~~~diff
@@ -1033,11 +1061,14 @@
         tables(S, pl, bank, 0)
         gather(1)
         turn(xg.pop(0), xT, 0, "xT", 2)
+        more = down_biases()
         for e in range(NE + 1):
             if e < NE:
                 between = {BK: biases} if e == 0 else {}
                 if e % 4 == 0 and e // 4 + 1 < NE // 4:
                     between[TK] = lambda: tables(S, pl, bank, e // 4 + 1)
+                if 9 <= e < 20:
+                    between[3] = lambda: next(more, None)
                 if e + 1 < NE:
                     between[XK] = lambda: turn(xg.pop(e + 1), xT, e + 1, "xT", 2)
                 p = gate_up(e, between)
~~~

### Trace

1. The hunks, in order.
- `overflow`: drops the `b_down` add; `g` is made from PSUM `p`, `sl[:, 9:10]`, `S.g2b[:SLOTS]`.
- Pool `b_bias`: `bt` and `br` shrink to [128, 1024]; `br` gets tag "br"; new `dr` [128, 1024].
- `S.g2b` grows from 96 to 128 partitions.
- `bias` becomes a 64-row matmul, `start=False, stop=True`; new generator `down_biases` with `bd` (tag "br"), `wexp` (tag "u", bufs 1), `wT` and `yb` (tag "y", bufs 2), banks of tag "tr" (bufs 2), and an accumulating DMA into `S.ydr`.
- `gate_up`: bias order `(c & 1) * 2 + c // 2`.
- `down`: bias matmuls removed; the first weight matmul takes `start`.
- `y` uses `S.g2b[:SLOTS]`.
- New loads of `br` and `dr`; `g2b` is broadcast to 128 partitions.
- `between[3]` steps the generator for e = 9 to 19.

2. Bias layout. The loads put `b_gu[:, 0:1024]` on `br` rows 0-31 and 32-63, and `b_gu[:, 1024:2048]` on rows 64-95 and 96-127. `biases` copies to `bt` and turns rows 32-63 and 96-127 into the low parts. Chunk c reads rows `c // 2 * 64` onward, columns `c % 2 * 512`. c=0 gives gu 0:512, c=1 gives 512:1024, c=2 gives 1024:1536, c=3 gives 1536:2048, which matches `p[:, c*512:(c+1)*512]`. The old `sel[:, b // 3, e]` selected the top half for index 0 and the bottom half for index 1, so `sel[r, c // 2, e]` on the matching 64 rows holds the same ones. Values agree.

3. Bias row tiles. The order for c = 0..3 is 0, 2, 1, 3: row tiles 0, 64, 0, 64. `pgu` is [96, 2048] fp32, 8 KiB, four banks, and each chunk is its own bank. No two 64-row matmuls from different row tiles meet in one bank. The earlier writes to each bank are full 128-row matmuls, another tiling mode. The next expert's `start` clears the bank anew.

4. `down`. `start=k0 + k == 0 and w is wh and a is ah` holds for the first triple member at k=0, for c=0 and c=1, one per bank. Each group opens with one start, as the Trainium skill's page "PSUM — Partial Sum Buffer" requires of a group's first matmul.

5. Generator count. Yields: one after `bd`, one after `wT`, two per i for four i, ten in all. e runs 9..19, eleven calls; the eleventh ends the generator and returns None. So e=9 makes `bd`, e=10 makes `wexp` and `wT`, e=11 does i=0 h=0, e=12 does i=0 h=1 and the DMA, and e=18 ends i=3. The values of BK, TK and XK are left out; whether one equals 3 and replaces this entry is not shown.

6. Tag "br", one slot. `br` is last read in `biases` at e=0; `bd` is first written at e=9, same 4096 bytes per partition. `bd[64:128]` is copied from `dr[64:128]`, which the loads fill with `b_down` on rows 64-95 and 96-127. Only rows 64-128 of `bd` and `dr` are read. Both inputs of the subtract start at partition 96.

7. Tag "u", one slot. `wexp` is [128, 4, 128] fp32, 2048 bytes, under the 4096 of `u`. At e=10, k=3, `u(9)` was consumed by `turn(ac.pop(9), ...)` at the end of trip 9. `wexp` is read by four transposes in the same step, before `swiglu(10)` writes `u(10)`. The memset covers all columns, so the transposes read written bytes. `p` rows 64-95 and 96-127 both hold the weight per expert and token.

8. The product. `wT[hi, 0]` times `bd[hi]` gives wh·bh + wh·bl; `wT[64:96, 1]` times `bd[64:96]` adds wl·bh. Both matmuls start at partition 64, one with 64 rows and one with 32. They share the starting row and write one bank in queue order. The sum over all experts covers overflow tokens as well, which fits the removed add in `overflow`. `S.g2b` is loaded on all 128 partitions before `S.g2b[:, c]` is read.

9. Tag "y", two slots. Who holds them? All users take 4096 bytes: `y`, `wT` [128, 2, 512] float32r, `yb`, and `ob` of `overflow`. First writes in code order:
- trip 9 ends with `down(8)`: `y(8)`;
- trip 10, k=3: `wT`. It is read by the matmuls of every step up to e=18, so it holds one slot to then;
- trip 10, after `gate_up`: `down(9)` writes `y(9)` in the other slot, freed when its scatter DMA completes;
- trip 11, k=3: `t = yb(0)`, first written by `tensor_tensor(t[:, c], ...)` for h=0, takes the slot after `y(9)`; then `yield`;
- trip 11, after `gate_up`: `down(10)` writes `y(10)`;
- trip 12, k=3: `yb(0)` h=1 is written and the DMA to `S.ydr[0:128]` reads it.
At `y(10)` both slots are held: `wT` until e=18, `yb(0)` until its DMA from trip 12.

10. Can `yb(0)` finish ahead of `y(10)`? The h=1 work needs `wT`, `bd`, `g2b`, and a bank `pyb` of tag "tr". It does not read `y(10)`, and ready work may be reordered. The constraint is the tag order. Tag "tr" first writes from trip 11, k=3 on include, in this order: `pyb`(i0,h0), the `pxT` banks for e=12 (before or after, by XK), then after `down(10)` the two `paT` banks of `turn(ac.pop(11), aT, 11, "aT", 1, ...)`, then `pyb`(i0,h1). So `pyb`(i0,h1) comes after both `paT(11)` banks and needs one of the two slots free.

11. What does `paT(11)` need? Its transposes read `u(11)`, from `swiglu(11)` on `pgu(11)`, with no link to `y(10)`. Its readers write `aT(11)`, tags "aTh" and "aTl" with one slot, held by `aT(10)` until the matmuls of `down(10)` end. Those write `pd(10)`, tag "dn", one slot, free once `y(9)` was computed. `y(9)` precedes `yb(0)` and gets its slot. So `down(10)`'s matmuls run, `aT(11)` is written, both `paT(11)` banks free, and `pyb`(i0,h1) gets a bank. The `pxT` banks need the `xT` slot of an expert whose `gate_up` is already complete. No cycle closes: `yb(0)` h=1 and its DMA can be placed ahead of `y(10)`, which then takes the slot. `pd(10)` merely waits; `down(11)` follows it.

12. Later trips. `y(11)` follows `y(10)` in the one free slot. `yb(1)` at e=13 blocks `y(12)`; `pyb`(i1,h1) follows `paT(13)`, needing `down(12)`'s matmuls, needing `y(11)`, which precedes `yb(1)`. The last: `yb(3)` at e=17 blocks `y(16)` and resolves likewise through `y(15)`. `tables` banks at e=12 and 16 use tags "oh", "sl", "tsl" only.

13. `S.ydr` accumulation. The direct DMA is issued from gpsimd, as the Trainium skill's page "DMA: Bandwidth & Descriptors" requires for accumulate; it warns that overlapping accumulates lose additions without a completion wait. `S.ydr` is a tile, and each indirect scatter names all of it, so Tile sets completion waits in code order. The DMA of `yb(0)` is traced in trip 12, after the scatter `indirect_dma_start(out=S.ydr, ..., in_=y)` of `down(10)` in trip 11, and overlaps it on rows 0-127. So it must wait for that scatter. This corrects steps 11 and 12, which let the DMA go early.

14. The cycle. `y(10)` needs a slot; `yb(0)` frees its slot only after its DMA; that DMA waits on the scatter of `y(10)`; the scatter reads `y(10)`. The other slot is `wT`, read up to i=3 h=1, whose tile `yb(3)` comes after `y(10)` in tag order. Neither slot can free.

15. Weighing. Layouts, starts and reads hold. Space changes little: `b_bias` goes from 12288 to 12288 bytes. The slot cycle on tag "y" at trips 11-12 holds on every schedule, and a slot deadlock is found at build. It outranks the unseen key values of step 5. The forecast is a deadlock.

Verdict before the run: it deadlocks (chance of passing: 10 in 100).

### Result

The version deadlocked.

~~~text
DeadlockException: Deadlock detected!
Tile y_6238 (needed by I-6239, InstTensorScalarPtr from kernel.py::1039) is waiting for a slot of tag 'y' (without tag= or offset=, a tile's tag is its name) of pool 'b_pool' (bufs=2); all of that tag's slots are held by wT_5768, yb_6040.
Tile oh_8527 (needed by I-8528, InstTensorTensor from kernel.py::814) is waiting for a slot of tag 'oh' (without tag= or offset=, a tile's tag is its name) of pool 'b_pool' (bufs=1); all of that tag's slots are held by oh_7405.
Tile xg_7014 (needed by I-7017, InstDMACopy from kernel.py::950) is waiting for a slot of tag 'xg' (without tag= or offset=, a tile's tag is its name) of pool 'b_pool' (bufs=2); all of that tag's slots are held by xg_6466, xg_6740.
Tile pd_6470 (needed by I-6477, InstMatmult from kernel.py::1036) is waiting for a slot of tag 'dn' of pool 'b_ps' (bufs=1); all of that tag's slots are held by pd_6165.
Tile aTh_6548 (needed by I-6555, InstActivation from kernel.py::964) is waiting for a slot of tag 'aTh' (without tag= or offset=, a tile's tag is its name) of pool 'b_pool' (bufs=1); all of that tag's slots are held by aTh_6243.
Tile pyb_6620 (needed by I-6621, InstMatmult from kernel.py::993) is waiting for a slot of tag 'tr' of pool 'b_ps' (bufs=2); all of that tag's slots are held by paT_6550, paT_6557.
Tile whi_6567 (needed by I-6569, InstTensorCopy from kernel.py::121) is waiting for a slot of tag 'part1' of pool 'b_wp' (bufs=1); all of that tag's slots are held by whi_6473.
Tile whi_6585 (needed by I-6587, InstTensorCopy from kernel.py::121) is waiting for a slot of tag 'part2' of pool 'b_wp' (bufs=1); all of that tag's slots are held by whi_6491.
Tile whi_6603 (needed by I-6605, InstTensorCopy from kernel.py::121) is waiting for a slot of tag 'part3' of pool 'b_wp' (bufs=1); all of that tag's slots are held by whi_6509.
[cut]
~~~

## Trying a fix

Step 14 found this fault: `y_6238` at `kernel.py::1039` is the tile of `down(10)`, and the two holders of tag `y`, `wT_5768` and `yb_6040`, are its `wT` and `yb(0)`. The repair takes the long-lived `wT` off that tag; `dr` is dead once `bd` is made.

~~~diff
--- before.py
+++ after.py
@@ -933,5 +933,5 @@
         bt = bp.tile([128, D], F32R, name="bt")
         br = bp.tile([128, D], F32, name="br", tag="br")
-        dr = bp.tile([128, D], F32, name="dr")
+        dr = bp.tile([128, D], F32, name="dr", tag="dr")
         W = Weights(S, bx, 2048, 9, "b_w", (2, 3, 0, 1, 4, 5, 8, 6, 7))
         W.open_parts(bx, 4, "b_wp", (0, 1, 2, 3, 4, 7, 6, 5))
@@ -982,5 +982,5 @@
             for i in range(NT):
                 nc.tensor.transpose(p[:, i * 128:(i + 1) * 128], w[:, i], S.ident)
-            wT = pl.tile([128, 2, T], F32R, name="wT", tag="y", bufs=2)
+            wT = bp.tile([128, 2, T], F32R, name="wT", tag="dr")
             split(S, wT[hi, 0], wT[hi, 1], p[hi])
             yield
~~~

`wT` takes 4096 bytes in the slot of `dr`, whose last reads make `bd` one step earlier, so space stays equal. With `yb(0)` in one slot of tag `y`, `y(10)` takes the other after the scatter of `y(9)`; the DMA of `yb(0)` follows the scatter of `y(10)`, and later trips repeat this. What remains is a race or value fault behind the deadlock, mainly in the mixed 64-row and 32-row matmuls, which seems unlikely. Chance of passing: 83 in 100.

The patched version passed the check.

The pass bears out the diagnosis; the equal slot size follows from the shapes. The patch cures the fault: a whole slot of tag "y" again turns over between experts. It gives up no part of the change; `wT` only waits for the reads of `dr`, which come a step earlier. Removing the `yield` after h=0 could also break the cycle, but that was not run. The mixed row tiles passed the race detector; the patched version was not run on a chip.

§ Assigned task
Please transcribe, exactly and with nothing added, the lines from the first line of the material above through the line that contains "2. Bias layout.".

§ Result for this exercise
~~~diff
@@ -1033,11 +1061,14 @@
         tables(S, pl, bank, 0)
         gather(1)
         turn(xg.pop(0), xT, 0, "xT", 2)
+        more = down_biases()
         for e in range(NE + 1):
             if e < NE:
                 between = {BK: biases} if e == 0 else {}
                 if e % 4 == 0 and e // 4 + 1 < NE // 4:
                     between[TK] = lambda: tables(S, pl, bank, e // 4 + 1)
+                if 9 <= e < 20:
+                    between[3] = lambda: next(more, None)
                 if e + 1 < NE:
                     between[XK] = lambda: turn(xg.pop(e + 1), xT, e + 1, "xT", 2)
                 p = gate_up(e, between)
~~~

### Trace

1. The hunks, in order.
- `overflow`: drops the `b_down` add; `g` is made from PSUM `p`, `sl[:, 9:10]`, `S.g2b[:SLOTS]`.
- Pool `b_bias`: `bt` and `br` shrink to [128, 1024]; `br` gets tag "br"; new `dr` [128, 1024].
- `S.g2b` grows from 96 to 128 partitions.
- `bias` becomes a 64-row matmul, `start=False, stop=True`; new generator `down_biases` with `bd` (tag "br"), `wexp` (tag "u", bufs 1), `wT` and `yb` (tag "y", bufs 2), banks of tag "tr" (bufs 2), and an accumulating DMA into `S.ydr`.
- `gate_up`: bias order `(c & 1) * 2 + c // 2`.
- `down`: bias matmuls removed; the first weight matmul takes `start`.
- `y` uses `S.g2b[:SLOTS]`.
- New loads of `br` and `dr`; `g2b` is broadcast to 128 partitions.
- `between[3]` steps the generator for e = 9 to 19.

2. Bias layout. The loads put `b_gu[:, 0:1024]` on `br` rows 0-31 and 32-63, and `b_gu[:, 1024:2048]` on rows 64-95 and 96-127. `biases` copies to `bt` and turns rows 32-63 and 96-127 into the low parts. Chunk c reads rows `c // 2 * 64` onward, columns `c % 2 * 512`. c=0 gives gu 0:512, c=1 gives 512:1024, c=2 gives 1024:1536, c=3 gives 1536:2048, which matches `p[:, c*512:(c+1)*512]`. The old `sel[:, b // 3, e]` selected the top half for index 0 and the bottom half for index 1, so `sel[r, c // 2, e]` on the matching 64 rows holds the same ones. Values agree.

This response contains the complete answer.